(Aim of the task):
For the material below, count the lines containing "banks" and reply with the number alone.
»»
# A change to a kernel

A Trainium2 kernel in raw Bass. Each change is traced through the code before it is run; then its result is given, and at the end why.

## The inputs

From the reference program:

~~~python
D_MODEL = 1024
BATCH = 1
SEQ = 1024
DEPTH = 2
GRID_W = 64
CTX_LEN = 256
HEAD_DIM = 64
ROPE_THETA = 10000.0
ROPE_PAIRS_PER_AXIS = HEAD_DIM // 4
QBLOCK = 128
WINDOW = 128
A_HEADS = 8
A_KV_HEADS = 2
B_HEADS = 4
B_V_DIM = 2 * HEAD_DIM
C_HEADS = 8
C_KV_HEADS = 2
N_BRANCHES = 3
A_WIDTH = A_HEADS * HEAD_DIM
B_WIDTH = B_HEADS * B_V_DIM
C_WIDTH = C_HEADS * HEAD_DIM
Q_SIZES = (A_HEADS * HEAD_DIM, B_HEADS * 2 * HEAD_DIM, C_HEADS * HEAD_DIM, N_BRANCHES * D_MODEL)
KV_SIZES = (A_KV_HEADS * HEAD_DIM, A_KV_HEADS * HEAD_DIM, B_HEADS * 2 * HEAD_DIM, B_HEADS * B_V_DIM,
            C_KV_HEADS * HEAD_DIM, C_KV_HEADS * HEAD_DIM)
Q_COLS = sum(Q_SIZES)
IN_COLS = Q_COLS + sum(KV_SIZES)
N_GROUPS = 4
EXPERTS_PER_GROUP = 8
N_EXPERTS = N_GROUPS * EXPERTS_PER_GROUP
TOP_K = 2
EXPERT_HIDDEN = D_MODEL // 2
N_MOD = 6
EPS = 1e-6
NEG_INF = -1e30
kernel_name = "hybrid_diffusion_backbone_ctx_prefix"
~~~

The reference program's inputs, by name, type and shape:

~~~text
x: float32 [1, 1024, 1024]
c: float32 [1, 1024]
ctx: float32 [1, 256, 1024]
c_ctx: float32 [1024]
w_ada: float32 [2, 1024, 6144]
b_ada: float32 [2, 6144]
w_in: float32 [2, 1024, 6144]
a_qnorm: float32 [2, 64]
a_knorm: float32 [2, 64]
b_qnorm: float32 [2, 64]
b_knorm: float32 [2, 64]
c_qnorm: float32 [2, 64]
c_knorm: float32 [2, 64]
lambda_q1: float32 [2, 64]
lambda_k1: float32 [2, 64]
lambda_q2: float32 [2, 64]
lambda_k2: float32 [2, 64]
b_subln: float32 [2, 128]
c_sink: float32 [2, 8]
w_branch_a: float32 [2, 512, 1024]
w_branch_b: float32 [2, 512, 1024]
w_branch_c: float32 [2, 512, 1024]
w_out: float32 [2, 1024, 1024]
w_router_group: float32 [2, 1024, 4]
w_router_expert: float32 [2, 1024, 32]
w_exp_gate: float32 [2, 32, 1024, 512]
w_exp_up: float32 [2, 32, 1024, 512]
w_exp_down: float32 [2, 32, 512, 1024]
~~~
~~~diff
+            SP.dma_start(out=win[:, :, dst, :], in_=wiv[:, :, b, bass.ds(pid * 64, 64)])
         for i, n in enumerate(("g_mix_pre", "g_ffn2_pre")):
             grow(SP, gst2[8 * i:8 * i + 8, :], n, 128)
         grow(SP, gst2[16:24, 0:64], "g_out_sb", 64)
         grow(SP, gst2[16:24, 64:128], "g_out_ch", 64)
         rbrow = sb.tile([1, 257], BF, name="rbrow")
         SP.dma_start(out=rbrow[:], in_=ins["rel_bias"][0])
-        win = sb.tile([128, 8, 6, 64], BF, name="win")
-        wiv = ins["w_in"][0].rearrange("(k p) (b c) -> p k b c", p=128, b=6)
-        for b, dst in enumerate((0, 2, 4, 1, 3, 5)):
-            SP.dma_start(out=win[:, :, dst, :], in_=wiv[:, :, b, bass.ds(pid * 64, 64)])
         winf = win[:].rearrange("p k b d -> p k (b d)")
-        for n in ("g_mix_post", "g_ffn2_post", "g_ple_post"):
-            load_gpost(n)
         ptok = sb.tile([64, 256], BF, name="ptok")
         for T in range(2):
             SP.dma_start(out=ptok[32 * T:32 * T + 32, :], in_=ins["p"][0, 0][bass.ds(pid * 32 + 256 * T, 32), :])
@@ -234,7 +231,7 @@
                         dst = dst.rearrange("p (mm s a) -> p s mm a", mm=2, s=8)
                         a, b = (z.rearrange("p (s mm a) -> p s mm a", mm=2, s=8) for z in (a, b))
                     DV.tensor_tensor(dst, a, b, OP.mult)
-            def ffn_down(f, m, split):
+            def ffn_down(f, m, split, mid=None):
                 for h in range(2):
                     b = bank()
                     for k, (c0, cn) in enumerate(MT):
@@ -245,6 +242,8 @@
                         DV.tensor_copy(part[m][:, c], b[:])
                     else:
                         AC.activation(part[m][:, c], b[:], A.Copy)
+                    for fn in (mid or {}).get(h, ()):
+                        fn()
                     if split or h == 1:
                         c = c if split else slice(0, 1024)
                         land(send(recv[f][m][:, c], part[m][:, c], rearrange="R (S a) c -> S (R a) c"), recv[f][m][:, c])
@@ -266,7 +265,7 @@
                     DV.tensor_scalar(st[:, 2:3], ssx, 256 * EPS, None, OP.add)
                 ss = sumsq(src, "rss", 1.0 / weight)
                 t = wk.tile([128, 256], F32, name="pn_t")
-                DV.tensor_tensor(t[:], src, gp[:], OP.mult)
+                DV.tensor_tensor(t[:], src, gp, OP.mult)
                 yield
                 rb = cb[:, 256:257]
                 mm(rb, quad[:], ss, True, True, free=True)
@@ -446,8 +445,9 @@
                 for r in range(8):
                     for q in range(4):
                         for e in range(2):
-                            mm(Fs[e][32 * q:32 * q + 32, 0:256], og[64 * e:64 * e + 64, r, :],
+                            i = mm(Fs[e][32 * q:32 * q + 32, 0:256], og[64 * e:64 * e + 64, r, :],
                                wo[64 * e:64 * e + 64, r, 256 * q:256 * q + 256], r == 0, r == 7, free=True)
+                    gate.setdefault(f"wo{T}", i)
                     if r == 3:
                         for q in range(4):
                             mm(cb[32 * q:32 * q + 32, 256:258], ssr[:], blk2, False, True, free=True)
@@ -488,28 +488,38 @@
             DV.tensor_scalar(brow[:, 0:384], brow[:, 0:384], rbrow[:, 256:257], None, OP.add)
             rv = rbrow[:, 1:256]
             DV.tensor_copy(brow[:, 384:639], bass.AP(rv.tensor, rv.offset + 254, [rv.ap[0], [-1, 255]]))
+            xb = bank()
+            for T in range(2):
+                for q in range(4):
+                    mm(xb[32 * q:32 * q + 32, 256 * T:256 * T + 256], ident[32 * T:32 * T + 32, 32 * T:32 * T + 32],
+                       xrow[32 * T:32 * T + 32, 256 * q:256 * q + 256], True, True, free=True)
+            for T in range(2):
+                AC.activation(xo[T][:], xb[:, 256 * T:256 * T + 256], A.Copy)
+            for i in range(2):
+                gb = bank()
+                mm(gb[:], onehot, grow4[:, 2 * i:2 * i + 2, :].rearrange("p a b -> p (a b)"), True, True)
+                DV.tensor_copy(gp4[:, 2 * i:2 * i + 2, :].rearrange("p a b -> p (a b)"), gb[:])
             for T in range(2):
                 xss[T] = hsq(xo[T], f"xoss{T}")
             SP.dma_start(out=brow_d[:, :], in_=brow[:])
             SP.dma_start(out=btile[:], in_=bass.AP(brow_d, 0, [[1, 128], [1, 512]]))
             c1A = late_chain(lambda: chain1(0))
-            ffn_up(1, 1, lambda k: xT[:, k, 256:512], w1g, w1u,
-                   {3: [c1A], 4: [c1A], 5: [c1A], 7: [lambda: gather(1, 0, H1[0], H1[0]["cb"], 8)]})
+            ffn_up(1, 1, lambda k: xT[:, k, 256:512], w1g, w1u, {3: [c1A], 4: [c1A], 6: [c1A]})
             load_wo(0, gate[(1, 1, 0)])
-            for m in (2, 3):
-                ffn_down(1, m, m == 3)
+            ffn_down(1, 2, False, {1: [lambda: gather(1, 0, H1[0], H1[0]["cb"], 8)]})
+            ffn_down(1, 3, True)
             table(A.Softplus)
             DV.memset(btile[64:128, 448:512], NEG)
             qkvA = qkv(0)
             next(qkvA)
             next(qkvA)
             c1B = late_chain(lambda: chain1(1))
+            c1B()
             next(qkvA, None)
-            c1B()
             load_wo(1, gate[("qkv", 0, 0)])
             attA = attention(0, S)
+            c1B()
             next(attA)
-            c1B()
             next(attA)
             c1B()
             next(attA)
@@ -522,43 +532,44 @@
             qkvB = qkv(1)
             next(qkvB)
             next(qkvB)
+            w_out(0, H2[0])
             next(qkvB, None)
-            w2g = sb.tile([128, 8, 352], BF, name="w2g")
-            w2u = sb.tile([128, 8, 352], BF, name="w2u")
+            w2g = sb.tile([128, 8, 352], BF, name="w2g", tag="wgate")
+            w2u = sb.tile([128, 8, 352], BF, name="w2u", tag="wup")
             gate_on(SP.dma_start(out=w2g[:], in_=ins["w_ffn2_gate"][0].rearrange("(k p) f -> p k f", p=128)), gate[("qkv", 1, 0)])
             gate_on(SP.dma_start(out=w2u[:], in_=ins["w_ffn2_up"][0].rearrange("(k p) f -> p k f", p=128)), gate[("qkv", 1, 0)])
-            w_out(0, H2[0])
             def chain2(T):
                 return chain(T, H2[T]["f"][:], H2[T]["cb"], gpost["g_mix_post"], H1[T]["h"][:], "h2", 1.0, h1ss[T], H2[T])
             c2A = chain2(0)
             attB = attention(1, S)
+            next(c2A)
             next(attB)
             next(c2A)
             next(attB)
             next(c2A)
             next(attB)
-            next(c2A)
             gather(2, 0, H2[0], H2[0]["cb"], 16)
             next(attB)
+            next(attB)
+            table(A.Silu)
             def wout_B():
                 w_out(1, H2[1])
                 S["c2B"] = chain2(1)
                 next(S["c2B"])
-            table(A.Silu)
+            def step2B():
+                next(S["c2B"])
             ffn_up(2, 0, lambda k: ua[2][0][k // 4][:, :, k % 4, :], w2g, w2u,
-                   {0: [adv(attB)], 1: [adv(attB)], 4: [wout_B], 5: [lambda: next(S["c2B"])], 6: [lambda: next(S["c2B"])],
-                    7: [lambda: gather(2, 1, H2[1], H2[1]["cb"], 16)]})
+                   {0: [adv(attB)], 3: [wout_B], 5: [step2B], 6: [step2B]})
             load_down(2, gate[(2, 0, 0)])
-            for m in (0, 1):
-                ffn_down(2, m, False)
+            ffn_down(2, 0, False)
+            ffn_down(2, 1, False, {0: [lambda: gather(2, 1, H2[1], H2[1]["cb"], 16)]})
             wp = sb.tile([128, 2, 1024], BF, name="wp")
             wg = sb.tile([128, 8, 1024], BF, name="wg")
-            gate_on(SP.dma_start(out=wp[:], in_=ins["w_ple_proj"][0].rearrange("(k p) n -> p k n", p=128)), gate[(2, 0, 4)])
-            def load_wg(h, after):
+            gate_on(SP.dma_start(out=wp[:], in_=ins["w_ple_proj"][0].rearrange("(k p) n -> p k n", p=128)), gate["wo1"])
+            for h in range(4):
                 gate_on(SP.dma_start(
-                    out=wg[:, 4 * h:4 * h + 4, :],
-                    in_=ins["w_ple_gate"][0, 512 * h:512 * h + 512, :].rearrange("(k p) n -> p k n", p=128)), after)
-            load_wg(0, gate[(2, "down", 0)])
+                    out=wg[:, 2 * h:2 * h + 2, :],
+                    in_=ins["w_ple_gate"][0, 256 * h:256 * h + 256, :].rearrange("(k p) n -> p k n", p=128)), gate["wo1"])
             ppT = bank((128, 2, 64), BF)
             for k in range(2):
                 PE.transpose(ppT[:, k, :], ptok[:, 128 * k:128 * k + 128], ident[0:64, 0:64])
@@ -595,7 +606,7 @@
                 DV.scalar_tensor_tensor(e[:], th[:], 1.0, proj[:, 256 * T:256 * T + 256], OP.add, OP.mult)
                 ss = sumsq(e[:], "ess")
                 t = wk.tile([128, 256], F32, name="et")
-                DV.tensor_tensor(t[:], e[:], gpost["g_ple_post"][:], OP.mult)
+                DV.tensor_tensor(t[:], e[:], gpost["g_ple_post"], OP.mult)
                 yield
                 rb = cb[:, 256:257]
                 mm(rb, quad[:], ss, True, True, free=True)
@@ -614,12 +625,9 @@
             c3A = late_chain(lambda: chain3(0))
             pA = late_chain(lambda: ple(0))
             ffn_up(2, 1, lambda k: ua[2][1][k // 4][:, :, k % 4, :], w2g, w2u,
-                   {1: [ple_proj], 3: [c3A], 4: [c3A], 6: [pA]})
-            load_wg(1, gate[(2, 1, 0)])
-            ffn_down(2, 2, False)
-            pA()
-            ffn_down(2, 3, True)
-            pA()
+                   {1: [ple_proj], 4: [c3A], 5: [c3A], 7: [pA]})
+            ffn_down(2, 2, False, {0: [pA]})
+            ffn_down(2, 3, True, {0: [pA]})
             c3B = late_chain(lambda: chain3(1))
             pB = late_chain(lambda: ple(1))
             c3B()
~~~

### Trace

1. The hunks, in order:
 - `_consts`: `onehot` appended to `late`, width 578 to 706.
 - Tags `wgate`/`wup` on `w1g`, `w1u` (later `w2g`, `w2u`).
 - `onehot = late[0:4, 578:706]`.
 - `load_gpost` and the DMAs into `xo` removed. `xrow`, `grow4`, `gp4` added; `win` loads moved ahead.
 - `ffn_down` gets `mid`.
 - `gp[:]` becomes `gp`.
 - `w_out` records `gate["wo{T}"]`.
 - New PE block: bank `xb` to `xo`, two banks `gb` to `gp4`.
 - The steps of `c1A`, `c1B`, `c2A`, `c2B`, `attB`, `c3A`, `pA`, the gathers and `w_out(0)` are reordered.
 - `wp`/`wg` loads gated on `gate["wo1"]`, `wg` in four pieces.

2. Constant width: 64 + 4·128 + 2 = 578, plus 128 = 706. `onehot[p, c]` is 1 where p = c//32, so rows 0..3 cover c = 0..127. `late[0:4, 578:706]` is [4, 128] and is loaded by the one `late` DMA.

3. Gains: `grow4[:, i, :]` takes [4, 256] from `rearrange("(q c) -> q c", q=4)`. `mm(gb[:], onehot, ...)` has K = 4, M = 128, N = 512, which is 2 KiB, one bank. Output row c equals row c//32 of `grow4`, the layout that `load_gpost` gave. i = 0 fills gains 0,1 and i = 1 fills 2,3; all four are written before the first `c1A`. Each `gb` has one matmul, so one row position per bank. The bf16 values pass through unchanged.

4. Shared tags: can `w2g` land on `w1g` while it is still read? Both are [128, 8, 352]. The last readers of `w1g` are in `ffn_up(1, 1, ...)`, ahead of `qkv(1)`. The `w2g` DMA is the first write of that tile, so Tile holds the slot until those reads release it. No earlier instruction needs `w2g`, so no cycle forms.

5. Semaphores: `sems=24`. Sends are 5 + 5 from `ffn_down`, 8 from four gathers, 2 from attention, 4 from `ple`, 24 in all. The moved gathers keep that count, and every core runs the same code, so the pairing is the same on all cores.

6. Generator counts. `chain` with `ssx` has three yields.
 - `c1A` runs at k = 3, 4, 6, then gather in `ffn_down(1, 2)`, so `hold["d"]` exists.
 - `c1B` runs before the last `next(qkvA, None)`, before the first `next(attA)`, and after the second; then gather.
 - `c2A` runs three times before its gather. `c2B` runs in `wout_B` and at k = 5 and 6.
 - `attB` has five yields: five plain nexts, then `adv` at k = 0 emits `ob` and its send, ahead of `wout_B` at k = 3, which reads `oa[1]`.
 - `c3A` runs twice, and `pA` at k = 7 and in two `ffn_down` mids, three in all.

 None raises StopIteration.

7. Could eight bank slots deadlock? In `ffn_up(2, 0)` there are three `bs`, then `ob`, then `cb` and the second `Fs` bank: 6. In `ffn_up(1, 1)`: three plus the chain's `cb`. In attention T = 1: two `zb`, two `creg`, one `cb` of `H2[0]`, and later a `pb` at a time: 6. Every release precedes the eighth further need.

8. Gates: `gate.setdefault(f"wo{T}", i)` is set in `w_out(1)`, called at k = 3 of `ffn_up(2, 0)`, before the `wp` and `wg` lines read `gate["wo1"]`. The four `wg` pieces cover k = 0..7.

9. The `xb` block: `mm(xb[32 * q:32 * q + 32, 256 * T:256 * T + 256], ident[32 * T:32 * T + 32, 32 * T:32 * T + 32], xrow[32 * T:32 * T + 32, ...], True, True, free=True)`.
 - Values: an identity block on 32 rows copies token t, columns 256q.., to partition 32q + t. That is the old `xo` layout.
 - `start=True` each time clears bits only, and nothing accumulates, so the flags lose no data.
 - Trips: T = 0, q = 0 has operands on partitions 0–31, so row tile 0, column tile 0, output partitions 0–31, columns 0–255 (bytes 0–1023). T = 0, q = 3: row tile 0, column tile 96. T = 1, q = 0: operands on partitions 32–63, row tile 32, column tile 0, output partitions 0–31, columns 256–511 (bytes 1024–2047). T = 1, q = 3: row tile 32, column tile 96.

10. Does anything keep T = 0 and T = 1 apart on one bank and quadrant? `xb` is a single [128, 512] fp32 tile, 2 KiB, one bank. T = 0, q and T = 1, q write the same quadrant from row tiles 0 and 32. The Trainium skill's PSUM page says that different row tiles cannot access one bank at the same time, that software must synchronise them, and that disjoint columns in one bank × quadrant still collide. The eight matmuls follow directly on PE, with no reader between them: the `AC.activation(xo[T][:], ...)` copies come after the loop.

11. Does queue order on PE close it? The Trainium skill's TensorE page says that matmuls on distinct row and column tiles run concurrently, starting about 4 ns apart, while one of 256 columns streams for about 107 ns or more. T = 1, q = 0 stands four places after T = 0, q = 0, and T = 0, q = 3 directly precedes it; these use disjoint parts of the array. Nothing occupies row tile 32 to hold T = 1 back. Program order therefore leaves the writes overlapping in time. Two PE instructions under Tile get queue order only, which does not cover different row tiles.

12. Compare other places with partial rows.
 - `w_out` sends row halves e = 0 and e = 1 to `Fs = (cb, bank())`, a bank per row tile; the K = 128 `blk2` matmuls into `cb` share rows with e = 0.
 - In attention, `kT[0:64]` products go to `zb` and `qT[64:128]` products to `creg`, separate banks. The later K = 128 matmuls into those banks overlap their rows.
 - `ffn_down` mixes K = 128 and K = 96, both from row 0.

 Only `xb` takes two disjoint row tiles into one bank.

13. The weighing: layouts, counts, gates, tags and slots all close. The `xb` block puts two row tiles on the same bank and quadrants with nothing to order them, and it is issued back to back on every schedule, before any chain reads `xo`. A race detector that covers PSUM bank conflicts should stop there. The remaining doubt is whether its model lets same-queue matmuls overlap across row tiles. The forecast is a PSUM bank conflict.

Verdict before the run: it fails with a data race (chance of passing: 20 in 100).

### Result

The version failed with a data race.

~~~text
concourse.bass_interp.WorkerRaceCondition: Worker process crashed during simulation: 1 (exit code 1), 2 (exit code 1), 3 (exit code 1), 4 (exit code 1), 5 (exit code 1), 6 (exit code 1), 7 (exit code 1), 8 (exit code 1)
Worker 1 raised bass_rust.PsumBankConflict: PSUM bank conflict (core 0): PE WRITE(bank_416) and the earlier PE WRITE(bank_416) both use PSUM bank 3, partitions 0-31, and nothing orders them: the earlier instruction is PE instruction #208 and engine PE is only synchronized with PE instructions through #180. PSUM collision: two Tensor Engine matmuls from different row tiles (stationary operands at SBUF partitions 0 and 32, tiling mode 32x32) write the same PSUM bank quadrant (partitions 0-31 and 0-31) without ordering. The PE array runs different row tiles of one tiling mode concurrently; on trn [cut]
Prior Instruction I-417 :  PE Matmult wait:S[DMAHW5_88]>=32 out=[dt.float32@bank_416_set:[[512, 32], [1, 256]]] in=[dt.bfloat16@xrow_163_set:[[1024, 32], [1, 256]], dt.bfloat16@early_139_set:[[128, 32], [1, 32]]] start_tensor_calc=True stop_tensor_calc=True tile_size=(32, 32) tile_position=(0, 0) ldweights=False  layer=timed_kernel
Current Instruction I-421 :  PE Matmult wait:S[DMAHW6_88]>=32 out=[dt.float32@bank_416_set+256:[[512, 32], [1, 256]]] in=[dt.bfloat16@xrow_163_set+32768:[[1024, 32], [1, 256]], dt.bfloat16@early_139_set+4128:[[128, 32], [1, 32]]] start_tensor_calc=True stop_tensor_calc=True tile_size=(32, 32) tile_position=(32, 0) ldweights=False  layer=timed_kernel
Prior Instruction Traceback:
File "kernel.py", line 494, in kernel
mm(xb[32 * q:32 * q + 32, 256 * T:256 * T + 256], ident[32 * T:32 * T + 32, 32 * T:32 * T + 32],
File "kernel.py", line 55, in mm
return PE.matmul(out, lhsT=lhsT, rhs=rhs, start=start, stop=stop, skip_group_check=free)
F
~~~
««
(Task output):
2